### The input:
BEGIN

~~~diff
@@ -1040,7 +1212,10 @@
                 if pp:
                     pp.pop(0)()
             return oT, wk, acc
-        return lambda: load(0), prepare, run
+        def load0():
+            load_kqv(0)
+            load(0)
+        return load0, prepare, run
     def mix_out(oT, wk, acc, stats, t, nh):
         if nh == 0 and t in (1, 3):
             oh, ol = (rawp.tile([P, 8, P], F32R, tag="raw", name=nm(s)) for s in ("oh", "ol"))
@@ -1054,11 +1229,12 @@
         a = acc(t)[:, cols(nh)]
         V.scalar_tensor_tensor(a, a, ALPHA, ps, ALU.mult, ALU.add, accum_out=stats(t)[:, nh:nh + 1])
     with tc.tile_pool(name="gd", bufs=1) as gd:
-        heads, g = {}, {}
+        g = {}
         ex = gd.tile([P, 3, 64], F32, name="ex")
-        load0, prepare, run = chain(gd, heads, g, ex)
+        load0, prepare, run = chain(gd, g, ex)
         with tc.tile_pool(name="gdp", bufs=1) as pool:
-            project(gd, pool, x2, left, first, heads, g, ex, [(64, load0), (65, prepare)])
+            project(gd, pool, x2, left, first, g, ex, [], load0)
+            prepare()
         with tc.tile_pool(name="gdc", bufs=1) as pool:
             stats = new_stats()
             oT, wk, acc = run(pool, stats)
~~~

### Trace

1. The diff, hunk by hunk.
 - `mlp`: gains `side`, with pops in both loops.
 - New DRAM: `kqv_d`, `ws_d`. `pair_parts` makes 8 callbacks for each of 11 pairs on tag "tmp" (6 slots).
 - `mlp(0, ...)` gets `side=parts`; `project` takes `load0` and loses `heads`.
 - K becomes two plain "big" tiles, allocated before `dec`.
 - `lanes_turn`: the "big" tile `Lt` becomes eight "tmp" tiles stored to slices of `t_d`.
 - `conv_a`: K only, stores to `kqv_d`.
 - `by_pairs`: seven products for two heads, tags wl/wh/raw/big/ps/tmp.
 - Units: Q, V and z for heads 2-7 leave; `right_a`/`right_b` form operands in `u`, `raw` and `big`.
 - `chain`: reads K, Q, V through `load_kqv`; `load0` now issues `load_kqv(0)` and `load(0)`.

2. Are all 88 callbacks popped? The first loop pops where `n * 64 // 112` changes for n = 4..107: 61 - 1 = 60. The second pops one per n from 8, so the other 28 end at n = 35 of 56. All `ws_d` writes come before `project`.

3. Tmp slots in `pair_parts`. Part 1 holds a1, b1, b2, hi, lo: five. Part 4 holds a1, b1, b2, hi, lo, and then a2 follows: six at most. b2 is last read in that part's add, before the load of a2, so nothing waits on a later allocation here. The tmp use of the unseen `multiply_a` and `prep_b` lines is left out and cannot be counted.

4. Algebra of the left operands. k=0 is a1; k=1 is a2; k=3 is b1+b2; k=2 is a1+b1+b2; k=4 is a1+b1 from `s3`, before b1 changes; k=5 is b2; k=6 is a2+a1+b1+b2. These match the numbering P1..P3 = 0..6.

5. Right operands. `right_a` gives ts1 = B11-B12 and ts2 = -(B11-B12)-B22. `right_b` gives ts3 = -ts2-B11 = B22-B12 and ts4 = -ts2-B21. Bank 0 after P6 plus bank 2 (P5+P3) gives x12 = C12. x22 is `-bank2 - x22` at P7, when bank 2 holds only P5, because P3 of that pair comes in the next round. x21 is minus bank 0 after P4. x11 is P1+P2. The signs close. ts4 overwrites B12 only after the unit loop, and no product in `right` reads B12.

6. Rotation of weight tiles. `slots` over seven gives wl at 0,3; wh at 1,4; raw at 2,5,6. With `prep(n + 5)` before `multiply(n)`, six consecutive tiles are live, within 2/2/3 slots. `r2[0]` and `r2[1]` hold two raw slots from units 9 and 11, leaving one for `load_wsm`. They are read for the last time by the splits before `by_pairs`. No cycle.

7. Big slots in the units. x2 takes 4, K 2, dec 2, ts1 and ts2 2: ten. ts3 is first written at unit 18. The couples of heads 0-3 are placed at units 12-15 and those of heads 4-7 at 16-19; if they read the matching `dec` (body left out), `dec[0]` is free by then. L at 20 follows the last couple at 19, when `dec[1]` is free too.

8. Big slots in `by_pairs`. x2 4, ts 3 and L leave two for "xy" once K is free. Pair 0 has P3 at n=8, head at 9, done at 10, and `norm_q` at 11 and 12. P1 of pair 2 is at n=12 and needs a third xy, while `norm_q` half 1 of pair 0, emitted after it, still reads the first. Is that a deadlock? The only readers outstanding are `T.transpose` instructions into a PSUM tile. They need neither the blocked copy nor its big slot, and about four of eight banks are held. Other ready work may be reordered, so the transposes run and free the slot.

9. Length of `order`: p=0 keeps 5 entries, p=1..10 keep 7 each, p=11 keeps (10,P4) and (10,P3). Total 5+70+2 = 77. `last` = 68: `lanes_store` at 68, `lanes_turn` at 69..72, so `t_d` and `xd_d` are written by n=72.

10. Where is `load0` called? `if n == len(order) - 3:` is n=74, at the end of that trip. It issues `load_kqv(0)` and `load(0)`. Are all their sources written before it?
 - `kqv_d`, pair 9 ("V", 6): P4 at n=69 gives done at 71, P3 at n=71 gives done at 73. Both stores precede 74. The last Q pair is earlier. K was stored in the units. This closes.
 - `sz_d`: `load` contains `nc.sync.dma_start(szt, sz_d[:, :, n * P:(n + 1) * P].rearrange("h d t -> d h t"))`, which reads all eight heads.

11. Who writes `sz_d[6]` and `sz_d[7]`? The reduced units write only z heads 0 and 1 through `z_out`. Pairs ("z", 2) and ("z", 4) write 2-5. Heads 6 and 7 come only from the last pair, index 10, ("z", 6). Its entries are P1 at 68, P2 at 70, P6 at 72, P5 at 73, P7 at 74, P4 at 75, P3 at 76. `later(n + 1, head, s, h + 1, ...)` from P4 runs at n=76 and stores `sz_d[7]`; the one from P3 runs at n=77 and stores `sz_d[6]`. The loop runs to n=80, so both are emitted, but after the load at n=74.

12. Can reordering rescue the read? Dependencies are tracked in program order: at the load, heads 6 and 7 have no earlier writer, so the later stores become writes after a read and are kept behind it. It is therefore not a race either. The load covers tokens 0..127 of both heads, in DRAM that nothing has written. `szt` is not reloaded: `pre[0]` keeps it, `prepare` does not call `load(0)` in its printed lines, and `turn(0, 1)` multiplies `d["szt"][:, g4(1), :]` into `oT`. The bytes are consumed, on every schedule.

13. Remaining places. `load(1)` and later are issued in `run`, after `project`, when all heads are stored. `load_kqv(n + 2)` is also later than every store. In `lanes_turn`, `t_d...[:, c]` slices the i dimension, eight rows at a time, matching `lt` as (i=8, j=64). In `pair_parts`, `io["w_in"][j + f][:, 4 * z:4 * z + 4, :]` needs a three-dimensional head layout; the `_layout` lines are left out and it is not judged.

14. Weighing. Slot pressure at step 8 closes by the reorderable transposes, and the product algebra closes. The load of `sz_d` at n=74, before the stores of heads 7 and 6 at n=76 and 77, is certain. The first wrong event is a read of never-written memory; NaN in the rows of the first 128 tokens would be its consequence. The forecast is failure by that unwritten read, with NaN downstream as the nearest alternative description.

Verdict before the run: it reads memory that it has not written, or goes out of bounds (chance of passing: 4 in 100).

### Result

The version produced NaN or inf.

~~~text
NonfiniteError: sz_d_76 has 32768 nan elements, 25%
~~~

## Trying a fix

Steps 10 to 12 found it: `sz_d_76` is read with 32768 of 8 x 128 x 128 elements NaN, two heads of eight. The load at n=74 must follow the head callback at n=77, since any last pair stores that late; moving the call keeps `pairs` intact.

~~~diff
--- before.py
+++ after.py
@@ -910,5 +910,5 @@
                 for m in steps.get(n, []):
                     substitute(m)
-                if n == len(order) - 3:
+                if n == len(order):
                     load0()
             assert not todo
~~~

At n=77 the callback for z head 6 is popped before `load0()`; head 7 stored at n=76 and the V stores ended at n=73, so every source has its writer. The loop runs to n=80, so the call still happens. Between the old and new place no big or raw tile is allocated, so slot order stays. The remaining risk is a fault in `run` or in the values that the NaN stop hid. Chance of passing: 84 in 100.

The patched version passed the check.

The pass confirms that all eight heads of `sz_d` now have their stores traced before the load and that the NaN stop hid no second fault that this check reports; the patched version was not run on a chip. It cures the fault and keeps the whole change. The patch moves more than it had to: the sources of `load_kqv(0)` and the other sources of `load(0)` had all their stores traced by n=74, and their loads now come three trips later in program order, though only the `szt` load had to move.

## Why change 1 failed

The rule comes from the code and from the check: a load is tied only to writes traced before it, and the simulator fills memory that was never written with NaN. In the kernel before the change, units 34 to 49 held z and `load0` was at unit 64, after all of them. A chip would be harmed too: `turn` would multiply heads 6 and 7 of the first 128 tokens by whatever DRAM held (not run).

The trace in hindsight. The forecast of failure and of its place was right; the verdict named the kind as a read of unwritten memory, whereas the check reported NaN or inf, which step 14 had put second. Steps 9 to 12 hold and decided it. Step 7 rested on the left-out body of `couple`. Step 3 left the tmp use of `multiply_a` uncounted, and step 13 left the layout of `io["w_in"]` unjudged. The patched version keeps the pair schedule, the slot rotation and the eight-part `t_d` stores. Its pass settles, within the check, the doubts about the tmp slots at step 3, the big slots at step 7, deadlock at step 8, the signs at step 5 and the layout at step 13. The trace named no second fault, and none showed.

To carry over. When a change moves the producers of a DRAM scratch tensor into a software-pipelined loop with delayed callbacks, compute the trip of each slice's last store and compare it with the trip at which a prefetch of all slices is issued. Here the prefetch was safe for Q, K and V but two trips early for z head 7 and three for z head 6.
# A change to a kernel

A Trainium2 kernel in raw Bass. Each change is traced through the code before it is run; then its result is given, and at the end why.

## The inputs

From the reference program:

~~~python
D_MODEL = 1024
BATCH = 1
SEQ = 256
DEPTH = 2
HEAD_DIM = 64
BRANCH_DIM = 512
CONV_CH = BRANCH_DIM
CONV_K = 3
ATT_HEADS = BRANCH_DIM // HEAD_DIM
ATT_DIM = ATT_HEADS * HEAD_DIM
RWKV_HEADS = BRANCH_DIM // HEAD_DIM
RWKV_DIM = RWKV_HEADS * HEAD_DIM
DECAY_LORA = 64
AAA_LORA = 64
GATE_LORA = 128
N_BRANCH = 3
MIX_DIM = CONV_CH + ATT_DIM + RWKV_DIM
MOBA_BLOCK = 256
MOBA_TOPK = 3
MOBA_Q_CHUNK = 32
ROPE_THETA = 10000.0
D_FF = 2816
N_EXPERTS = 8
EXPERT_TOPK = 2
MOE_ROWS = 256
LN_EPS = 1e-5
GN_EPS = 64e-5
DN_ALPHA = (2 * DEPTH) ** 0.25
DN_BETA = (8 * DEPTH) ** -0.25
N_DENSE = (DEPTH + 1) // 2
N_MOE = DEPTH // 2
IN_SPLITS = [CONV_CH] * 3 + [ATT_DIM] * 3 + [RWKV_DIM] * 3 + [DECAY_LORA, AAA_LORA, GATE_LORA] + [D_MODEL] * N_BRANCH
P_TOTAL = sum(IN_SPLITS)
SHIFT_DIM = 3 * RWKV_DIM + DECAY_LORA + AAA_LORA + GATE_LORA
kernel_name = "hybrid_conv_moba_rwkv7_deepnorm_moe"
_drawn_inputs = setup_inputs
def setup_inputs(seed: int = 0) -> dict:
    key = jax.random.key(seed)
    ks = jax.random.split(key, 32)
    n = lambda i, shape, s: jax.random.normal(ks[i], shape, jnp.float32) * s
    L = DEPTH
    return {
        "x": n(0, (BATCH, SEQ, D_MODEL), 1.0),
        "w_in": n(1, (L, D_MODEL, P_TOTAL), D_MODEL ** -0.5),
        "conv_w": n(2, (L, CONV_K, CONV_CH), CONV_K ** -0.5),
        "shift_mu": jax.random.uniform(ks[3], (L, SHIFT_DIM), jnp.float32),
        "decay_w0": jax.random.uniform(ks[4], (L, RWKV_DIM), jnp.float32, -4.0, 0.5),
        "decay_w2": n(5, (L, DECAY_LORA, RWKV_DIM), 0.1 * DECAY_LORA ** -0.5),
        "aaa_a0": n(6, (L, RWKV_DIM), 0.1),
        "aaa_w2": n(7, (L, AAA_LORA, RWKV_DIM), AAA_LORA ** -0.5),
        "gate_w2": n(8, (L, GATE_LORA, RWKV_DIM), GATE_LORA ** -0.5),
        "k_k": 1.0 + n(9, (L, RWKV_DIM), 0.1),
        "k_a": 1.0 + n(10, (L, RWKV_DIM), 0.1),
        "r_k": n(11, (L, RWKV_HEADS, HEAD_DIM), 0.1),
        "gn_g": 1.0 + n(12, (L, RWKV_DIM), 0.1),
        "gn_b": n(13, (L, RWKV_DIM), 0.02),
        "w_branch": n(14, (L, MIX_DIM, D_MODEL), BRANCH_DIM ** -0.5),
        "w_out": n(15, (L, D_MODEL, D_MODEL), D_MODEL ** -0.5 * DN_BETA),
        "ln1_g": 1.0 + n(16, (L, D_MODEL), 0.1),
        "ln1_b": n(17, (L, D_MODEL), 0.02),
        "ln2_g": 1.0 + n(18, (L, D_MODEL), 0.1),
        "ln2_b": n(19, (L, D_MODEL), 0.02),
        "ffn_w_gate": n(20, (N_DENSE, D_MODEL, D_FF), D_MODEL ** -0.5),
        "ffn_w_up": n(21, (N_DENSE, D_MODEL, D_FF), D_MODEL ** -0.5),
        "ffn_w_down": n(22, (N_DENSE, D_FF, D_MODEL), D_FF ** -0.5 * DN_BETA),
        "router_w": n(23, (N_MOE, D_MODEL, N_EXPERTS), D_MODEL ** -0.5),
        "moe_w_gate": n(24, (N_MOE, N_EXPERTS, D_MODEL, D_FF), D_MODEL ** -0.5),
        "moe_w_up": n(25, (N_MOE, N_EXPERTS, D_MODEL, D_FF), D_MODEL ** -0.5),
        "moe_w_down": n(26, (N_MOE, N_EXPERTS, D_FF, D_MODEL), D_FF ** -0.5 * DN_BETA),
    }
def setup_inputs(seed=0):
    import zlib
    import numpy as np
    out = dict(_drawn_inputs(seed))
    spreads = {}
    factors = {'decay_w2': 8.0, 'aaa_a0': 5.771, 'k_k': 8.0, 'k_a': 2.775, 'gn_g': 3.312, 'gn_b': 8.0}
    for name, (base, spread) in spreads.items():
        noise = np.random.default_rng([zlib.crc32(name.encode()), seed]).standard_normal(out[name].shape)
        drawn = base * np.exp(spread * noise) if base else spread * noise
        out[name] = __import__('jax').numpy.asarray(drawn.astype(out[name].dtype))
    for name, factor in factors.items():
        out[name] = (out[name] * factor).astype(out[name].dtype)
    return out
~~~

END

### Goal of the exercise:
Copy out only the lines of the records above from the one with "Q, V through" through the one with "2. Are all 88", exactly as they stand, both included.

### Task result:
 - `chain`: reads K, Q, V through `load_kqv`; `load0` now issues `load_kqv(0)` and `load(0)`.

2. Are all 88 callbacks popped? The first loop pops where `n * 64 // 112` changes for n = 4..107: 61 - 1 = 60. The second pops one per n from 8, so the other 28 end at n = 35 of 56. All `ws_d` writes come before `project`.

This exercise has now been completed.